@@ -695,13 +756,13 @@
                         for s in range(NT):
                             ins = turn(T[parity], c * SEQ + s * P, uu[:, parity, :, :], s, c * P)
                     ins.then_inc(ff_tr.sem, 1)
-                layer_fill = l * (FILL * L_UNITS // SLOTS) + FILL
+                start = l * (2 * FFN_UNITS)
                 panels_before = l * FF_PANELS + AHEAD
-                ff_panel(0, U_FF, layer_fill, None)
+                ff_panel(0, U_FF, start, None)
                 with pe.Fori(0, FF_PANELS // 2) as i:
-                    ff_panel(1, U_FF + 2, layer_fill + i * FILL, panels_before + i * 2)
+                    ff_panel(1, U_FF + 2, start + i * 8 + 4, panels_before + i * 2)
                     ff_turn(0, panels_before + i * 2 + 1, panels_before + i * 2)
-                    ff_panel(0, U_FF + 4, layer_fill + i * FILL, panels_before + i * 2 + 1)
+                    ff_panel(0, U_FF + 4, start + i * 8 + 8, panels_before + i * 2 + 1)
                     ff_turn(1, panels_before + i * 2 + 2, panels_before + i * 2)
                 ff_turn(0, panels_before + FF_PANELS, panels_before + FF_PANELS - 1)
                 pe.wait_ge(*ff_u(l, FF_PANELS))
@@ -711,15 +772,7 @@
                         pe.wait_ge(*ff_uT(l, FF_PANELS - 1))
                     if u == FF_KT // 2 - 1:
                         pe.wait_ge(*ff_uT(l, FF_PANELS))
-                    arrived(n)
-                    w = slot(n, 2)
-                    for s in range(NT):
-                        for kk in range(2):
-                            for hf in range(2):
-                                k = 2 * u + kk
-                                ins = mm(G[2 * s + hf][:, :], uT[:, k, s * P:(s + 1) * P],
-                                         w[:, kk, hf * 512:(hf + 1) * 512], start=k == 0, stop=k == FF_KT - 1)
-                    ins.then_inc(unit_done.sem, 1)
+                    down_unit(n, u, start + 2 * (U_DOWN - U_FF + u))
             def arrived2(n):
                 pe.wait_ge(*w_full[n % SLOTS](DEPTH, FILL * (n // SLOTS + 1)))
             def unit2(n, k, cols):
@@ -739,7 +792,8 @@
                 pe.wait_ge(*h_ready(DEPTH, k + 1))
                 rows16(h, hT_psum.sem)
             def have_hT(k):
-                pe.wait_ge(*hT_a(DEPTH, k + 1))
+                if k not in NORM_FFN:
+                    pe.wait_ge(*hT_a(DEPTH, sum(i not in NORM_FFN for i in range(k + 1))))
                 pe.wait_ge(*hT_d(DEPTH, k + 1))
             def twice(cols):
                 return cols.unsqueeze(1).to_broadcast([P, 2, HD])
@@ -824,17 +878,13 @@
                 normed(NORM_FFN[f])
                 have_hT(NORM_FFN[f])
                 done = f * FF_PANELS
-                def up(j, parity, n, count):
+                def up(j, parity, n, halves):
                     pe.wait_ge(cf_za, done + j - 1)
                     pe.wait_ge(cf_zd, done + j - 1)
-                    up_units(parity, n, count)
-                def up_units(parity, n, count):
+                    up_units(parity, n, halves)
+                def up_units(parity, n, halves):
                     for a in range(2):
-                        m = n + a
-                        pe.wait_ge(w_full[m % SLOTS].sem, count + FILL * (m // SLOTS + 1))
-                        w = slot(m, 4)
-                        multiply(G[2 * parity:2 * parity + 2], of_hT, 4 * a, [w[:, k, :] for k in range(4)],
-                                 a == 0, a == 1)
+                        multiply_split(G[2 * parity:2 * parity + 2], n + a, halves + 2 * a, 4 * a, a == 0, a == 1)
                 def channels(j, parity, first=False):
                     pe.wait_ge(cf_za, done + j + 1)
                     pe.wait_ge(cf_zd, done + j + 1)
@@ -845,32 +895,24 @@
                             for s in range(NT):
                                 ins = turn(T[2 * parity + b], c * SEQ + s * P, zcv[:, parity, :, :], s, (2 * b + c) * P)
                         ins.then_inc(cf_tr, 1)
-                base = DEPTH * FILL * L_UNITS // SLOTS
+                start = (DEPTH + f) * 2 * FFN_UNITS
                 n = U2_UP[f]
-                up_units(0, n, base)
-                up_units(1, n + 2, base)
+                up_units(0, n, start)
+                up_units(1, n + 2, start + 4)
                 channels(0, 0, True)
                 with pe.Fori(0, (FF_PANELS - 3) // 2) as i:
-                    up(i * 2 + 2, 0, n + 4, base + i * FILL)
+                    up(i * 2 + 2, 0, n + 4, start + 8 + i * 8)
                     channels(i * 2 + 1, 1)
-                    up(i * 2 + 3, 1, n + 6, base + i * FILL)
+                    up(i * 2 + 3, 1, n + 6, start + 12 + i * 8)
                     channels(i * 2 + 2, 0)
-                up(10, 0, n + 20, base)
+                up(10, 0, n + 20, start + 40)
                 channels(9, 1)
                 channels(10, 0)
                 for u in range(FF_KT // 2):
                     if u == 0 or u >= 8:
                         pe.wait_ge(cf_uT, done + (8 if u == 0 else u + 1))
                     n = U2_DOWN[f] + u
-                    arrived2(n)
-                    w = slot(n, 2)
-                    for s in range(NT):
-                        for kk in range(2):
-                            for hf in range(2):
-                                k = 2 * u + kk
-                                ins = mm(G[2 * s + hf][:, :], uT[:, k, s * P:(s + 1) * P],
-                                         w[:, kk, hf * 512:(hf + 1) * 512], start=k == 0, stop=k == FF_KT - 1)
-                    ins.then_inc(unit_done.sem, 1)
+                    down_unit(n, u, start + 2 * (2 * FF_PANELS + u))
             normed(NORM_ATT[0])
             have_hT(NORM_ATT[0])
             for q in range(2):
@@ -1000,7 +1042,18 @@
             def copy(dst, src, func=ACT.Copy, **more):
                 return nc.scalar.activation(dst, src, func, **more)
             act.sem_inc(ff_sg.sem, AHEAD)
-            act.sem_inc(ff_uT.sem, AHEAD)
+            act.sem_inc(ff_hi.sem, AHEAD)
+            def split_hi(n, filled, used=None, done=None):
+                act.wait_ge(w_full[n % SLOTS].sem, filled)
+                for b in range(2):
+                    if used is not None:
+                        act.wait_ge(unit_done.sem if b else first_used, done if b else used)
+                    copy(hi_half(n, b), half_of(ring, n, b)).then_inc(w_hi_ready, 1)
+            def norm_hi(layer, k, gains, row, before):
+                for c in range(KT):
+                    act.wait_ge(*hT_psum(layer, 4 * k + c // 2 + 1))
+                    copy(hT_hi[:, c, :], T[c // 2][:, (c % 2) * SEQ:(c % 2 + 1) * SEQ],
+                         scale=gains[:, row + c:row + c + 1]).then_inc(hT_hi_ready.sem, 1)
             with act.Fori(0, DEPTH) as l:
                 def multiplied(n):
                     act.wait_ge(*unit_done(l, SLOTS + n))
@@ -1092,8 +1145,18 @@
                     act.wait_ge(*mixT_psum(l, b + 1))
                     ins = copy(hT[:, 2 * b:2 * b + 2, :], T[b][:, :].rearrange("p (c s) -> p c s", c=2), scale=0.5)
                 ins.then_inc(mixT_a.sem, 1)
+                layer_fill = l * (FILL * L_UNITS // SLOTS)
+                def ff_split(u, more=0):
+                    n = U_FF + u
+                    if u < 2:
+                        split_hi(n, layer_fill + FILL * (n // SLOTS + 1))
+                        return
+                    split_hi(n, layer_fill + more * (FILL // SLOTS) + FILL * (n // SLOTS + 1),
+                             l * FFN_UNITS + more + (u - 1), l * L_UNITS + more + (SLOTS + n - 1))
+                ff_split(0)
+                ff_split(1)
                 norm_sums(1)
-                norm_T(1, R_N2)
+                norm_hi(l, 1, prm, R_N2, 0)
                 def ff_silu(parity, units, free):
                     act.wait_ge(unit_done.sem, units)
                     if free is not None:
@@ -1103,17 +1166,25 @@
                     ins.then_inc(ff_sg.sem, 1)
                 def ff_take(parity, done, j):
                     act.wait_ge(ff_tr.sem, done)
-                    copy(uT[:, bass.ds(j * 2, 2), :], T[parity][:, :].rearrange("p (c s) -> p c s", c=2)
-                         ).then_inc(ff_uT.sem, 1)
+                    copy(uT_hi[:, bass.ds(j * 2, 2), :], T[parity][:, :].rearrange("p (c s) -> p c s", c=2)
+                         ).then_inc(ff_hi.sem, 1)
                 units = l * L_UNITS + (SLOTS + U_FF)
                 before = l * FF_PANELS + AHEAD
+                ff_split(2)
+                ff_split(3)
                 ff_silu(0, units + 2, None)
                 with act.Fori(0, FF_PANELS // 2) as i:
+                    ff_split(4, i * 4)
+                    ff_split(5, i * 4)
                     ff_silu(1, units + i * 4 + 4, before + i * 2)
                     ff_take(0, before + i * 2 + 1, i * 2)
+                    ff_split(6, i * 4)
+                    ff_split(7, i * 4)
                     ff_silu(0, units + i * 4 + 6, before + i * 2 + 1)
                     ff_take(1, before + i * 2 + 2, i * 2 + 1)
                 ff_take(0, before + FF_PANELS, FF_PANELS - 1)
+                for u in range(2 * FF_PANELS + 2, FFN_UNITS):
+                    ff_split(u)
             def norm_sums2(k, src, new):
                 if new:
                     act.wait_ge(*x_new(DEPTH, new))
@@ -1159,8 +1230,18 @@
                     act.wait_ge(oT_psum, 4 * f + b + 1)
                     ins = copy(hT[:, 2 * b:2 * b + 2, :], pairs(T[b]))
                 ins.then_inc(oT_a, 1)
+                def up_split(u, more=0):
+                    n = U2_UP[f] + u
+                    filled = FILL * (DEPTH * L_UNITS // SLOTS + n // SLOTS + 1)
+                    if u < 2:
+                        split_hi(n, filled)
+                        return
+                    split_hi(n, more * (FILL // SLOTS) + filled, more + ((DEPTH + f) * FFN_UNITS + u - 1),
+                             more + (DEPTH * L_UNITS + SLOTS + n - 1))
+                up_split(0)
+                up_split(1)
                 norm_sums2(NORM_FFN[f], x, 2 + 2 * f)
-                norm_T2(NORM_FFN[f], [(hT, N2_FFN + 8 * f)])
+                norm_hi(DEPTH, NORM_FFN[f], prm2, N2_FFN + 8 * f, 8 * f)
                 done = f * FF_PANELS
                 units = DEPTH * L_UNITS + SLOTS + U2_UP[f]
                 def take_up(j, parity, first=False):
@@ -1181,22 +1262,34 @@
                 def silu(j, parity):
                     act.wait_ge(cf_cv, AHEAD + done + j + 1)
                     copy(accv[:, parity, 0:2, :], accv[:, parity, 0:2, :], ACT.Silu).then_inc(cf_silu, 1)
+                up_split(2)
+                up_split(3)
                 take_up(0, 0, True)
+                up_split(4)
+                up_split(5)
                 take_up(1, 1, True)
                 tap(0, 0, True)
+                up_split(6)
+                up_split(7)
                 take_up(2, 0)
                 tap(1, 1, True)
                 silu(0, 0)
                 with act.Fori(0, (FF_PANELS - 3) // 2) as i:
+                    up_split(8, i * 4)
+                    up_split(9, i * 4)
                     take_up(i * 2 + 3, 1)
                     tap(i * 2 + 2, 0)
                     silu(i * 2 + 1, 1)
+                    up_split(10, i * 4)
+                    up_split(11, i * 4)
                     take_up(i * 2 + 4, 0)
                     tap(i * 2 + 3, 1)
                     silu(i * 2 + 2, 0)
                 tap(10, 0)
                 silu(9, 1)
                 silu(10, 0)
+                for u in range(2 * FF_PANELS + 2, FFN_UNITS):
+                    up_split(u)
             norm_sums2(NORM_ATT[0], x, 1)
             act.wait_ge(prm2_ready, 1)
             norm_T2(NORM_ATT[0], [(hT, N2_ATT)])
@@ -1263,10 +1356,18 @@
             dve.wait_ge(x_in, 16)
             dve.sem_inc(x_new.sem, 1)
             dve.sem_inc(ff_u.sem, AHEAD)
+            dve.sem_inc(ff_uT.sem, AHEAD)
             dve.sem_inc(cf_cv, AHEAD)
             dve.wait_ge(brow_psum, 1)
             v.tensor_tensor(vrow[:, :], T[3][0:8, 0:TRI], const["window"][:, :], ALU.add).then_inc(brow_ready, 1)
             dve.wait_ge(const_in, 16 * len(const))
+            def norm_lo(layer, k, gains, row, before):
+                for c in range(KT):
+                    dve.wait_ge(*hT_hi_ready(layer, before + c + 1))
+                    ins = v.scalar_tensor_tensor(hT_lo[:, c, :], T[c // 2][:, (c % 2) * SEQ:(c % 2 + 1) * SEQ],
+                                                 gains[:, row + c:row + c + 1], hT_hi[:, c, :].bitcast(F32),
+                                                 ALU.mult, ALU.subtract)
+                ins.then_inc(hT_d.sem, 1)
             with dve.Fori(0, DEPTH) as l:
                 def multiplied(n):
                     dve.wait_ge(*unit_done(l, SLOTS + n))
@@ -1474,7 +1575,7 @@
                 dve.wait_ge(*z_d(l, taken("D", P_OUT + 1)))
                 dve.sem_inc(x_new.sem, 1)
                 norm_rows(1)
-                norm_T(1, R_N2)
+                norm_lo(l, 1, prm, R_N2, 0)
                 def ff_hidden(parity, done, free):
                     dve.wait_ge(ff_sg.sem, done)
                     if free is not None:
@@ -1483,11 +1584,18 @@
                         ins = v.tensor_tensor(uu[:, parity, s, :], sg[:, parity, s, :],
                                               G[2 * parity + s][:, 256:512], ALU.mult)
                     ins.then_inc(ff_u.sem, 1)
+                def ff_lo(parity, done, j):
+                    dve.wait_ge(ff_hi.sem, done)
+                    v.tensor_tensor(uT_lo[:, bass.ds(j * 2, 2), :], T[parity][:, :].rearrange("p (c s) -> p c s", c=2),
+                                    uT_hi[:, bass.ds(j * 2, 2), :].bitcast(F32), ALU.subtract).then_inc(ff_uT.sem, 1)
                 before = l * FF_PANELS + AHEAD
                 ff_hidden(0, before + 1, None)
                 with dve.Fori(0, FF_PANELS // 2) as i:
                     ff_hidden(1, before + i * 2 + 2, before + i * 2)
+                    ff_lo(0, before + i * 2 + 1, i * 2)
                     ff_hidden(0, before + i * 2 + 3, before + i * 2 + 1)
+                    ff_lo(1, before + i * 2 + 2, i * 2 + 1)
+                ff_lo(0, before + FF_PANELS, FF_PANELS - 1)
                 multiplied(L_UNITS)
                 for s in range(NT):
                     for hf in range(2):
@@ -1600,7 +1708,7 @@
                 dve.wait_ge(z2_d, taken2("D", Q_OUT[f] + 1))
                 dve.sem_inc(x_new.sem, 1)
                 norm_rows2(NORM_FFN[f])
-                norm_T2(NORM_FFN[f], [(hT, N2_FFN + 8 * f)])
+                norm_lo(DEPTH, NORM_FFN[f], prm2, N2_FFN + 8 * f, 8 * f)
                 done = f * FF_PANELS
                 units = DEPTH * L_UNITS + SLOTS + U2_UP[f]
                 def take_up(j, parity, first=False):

### The task
Output exactly the lines of the material above from the one containing "-1483,11 +1584,18 @@" up to and including the one containing "ins.then_inc(ff_u.sem, 1)".

### Answer below
@@ -1483,11 +1584,18 @@
                         ins = v.tensor_tensor(uu[:, parity, s, :], sg[:, parity, s, :],
                                               G[2 * parity + s][:, 256:512], ALU.mult)
                     ins.then_inc(ff_u.sem, 1)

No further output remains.